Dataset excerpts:
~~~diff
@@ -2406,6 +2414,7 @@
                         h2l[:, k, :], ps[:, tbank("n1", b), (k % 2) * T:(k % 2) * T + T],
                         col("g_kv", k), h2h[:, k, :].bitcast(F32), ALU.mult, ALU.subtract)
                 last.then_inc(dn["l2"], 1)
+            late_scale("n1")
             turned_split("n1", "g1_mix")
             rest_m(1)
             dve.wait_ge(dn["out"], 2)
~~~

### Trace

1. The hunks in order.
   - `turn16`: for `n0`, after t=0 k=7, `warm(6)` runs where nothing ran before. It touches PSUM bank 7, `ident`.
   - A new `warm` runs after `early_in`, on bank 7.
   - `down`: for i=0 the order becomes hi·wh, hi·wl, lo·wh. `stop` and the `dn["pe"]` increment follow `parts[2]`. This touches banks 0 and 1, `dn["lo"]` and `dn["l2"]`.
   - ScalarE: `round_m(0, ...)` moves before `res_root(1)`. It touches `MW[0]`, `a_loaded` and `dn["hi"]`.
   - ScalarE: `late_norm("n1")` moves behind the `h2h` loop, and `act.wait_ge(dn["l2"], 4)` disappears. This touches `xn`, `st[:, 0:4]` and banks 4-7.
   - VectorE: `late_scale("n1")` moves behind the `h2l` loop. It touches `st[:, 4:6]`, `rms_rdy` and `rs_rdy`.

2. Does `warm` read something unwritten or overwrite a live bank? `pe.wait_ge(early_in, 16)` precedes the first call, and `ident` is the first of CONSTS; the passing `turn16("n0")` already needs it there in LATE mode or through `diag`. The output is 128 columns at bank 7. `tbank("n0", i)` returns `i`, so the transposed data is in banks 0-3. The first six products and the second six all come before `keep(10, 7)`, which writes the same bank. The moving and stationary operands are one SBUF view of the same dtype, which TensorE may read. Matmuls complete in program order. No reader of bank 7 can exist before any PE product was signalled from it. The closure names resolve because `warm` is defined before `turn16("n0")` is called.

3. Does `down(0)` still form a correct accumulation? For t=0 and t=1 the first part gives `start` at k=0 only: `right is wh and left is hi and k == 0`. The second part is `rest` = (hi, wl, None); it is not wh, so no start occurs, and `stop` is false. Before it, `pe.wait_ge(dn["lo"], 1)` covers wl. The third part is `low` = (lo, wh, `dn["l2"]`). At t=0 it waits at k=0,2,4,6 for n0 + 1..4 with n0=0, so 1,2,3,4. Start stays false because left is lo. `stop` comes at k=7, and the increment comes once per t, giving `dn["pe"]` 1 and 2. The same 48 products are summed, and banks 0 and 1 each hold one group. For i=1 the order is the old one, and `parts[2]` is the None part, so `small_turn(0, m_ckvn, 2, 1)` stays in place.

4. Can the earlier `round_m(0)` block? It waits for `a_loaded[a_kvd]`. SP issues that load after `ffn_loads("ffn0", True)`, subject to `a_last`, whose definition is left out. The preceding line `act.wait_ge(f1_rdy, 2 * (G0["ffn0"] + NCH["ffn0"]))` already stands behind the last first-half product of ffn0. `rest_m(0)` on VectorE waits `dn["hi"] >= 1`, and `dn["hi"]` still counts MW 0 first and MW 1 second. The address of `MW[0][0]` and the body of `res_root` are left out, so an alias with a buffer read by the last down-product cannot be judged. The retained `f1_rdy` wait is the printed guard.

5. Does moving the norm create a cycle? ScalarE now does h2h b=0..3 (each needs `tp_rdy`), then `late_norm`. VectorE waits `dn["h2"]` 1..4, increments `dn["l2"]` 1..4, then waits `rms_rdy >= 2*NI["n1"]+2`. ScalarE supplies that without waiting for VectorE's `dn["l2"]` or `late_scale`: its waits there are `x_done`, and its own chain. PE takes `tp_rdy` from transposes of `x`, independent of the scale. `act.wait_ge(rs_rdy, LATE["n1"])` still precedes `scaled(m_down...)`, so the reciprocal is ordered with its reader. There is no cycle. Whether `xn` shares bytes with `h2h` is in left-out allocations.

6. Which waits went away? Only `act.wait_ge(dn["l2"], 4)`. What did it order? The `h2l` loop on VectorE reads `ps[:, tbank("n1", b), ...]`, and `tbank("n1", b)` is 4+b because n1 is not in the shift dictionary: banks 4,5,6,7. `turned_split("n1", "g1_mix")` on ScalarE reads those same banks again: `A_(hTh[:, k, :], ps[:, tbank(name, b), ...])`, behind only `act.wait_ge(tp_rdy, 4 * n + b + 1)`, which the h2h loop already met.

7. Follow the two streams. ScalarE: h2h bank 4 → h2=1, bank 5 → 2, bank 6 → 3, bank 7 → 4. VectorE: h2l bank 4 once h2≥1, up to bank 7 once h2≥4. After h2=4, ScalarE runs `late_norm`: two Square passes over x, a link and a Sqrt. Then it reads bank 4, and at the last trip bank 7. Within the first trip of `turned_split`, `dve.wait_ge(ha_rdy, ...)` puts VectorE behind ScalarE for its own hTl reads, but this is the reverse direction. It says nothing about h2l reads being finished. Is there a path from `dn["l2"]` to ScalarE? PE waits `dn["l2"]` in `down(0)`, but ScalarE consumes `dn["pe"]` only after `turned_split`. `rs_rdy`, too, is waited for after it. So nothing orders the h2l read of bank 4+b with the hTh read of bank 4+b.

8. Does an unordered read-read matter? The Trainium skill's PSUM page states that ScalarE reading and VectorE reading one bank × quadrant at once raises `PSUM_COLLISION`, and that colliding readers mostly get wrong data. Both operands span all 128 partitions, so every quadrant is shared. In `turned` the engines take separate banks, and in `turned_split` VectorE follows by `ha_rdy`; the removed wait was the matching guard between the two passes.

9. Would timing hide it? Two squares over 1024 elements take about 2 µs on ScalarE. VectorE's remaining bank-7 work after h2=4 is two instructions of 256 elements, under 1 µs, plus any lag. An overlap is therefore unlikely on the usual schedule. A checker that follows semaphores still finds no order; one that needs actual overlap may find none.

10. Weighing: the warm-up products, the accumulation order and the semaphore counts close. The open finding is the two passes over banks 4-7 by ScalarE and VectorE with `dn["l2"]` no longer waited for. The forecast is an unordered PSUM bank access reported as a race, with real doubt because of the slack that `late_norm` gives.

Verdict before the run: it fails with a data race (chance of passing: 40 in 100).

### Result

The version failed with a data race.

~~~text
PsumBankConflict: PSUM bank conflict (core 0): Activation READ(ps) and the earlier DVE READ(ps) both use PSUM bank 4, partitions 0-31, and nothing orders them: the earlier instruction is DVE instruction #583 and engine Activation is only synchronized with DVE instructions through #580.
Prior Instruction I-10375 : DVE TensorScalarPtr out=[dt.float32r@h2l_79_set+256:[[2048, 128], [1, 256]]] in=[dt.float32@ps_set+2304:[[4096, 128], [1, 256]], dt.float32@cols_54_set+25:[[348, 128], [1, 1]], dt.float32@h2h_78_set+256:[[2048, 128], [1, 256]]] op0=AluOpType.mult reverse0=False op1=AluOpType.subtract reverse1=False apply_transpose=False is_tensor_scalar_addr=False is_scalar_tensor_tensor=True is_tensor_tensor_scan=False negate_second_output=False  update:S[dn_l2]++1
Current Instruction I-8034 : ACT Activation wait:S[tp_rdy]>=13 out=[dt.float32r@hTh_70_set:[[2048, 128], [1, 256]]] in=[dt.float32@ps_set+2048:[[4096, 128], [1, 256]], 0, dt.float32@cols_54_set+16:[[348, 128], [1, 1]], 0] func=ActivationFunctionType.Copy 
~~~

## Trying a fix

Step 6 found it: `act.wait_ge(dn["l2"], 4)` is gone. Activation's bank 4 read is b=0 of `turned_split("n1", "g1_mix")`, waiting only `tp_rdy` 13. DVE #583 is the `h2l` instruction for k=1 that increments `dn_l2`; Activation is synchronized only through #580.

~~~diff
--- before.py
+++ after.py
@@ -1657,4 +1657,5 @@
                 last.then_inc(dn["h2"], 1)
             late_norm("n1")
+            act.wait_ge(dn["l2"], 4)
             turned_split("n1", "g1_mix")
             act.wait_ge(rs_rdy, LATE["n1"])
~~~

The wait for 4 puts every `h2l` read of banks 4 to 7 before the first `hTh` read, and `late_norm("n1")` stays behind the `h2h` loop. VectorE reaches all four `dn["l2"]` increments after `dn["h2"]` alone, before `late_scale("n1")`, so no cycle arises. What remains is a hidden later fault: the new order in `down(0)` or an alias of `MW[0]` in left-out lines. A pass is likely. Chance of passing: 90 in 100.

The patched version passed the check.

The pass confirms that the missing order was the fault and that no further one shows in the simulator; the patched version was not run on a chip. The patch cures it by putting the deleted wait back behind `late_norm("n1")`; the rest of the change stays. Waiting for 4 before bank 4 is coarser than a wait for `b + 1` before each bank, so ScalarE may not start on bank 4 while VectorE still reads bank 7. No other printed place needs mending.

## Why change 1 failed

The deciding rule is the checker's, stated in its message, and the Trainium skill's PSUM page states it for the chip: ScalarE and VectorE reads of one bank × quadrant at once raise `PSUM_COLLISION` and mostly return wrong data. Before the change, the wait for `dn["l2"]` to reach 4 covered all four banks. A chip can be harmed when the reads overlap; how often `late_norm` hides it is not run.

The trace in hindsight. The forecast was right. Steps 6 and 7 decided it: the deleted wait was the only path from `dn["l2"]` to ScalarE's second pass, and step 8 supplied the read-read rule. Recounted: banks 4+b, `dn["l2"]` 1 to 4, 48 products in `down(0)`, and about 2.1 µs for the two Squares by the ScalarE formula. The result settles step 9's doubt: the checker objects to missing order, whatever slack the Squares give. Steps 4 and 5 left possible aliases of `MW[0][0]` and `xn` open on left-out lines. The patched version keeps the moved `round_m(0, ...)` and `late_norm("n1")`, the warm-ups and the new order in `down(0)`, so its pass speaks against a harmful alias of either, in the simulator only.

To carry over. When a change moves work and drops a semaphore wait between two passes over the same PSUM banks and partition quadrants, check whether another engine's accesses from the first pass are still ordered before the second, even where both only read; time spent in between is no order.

• Task instructions: Look through the entries and copy every line in which the string "unordered" appears.

• Task output:
8. Does an unordered read-read matter? The Trainium skill's PSUM page states that ScalarE reading and VectorE reading one bank × quadrant at once raises `PSUM_COLLISION`, and that colliding readers mostly get wrong data. Both operands span all 128 partitions, so every quadrant is shared. In `turned` the engines take separate banks, and in `turned_split` VectorE follows by `ha_rdy`; the removed wait was the matching guard between the two passes.
10. Weighing: the warm-up products, the accumulation order and the semaphore counts close. The open finding is the two passes over banks 4-7 by ScalarE and VectorE with `dn["l2"]` no longer waited for. The forecast is an unordered PSUM bank access reported as a race, with real doubt because of the slack that `late_norm` gives.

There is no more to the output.